• [Assignment]: Within the records, find every line that includes the word "pick" and copy it.

• [Given records]:

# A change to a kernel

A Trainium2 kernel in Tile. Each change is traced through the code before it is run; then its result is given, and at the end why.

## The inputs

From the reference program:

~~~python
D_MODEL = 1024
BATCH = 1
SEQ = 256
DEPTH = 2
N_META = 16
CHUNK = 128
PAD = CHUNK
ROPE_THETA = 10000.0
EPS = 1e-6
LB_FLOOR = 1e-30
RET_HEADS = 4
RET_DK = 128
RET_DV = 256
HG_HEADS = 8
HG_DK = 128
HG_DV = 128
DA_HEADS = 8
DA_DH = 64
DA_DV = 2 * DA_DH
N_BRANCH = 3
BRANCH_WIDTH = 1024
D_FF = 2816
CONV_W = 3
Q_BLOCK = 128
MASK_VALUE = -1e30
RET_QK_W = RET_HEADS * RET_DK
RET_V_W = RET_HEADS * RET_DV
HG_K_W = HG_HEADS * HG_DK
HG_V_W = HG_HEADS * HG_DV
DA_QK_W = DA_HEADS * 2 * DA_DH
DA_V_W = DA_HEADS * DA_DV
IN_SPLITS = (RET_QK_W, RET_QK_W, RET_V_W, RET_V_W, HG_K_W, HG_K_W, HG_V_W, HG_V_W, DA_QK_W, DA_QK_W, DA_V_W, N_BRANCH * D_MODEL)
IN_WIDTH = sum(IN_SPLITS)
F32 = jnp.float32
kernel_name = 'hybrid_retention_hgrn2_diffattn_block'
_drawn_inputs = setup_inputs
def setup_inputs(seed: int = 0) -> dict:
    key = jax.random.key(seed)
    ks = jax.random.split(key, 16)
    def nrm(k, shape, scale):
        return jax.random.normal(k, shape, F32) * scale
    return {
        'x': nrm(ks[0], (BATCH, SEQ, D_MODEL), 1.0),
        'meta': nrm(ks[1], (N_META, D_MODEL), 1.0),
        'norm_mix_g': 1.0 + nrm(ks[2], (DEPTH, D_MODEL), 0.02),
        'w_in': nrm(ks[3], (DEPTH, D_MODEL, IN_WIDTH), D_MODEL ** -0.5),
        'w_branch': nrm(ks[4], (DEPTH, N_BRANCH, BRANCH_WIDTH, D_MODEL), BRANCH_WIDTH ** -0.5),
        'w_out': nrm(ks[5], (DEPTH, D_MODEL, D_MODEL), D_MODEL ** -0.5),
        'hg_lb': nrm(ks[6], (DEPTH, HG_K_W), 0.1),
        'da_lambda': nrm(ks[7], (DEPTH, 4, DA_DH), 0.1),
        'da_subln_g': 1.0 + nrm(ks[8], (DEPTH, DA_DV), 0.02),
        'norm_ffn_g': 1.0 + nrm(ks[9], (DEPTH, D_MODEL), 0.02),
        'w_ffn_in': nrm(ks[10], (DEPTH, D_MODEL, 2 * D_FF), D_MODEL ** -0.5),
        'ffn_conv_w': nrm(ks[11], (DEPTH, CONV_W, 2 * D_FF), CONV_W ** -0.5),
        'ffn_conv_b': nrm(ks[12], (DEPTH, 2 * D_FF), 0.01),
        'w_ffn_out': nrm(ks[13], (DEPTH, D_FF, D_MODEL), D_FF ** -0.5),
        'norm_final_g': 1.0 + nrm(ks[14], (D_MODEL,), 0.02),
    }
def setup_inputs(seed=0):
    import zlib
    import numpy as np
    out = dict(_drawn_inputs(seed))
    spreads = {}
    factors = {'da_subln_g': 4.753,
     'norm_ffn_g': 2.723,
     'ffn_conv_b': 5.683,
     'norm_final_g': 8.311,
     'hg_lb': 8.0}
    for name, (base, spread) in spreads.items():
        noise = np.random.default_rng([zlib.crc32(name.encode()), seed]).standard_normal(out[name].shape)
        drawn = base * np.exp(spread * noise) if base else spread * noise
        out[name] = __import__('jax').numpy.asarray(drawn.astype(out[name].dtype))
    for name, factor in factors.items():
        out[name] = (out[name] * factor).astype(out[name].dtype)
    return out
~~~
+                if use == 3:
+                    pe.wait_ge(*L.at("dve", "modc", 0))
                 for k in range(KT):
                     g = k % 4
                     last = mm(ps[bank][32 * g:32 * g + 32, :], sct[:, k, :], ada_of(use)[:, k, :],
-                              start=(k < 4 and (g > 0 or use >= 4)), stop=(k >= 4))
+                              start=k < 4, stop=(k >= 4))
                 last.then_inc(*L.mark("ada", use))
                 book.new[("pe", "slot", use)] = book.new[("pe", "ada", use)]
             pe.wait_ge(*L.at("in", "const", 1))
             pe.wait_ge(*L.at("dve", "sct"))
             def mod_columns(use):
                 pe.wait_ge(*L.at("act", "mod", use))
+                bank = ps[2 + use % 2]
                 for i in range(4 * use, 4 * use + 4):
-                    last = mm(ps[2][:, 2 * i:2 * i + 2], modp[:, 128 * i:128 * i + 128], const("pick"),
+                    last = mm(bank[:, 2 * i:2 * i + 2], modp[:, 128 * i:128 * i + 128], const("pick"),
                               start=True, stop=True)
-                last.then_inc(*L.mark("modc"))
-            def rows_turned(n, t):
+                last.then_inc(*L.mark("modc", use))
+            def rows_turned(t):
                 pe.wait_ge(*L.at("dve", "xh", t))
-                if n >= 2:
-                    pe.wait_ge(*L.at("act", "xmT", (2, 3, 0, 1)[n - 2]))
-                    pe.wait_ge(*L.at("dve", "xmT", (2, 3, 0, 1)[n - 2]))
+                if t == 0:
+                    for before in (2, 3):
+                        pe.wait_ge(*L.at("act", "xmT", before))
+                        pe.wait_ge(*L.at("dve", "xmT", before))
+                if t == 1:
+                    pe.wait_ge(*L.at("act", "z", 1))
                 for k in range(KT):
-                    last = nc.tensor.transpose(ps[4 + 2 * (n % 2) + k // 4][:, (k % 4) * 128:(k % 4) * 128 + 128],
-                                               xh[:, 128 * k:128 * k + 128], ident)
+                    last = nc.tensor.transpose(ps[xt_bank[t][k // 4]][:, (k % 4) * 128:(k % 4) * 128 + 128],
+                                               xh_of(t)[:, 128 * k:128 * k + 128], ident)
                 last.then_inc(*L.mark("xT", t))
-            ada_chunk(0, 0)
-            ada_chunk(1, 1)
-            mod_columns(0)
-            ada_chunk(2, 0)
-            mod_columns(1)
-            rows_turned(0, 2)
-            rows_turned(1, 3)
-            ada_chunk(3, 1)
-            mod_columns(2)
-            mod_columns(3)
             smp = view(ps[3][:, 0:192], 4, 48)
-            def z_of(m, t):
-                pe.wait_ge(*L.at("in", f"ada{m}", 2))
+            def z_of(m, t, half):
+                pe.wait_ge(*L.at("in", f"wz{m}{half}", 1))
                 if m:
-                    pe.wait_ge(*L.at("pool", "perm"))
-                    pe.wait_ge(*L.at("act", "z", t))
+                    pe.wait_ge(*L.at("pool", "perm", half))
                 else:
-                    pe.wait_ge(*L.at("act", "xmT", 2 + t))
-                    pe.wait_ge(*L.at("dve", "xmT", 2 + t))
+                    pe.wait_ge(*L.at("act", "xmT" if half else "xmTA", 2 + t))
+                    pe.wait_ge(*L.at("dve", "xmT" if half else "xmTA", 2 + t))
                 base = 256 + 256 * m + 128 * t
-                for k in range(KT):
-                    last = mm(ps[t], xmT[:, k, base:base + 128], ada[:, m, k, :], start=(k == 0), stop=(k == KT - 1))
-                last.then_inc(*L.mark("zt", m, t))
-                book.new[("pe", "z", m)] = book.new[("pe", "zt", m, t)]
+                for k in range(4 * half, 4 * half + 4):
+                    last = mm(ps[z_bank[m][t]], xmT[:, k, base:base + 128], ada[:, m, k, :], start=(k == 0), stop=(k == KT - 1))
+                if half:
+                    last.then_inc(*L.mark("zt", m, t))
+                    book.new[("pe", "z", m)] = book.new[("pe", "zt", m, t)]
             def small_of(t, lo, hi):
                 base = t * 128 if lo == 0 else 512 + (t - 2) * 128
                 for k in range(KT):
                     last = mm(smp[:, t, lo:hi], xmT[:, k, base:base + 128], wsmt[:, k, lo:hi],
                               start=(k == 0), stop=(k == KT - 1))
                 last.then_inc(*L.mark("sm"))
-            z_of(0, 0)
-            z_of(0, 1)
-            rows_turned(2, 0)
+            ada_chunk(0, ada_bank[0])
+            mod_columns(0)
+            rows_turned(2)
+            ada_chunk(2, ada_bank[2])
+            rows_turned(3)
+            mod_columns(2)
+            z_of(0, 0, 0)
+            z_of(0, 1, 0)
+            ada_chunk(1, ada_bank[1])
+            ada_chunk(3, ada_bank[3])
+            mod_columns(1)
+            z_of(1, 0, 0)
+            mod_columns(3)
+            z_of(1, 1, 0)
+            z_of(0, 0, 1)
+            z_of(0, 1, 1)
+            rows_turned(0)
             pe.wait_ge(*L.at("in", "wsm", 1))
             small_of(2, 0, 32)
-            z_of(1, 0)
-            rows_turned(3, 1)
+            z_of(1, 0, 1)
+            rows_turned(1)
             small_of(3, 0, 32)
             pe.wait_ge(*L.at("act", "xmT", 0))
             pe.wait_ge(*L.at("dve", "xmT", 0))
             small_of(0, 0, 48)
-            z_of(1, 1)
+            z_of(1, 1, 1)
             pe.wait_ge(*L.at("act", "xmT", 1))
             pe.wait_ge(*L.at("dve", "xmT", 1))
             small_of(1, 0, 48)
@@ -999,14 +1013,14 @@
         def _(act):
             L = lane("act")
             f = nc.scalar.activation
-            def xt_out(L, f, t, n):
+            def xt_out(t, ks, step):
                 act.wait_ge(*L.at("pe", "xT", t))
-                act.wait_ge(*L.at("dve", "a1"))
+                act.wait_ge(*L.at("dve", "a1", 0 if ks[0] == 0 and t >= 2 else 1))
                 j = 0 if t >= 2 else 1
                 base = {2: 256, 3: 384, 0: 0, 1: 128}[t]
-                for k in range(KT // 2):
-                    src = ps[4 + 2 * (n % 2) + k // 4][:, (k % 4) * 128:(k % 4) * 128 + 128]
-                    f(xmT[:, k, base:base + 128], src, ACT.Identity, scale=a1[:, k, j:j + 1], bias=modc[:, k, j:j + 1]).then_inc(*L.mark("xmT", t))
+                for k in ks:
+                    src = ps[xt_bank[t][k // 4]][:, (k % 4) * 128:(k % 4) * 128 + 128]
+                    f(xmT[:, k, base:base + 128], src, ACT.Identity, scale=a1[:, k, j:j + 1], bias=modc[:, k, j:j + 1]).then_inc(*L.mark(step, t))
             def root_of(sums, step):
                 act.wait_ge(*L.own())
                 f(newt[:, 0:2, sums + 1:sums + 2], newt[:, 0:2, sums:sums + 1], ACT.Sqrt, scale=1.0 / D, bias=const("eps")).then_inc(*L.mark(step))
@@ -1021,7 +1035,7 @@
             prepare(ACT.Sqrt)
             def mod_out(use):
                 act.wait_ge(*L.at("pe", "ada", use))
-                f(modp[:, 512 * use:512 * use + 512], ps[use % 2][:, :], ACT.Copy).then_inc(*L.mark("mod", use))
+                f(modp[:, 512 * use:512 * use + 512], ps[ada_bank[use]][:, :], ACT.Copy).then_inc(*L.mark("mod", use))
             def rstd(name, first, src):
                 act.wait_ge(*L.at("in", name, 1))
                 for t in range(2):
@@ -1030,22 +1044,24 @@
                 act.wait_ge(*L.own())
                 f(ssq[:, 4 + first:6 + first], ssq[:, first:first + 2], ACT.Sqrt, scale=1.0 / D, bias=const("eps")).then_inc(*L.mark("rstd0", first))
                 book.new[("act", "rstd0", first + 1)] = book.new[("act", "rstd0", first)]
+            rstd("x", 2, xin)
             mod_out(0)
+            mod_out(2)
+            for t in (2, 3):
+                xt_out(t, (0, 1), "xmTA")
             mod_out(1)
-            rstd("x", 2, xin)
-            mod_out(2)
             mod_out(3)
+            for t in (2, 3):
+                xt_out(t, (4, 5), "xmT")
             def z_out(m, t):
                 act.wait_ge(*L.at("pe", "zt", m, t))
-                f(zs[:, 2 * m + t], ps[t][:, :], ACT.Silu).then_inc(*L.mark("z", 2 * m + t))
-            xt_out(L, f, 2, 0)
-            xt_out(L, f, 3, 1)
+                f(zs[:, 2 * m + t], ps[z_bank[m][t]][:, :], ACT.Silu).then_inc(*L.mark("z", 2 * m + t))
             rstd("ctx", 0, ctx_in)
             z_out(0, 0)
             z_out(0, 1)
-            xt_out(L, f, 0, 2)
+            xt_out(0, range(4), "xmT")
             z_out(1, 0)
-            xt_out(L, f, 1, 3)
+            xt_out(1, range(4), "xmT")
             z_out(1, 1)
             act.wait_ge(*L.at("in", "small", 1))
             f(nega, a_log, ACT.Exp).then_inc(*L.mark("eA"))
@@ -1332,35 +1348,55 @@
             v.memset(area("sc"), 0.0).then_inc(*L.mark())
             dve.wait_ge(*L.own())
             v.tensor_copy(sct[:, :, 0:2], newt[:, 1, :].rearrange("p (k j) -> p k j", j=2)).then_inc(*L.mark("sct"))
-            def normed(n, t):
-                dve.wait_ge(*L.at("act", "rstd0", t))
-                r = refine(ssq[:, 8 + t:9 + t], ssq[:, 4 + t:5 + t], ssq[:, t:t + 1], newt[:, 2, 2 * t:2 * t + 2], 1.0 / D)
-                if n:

• [Problem solution]:
-                    last = mm(ps[2][:, 2 * i:2 * i + 2], modp[:, 128 * i:128 * i + 128], const("pick"),
+                    last = mm(bank[:, 2 * i:2 * i + 2], modp[:, 128 * i:128 * i + 128], const("pick"),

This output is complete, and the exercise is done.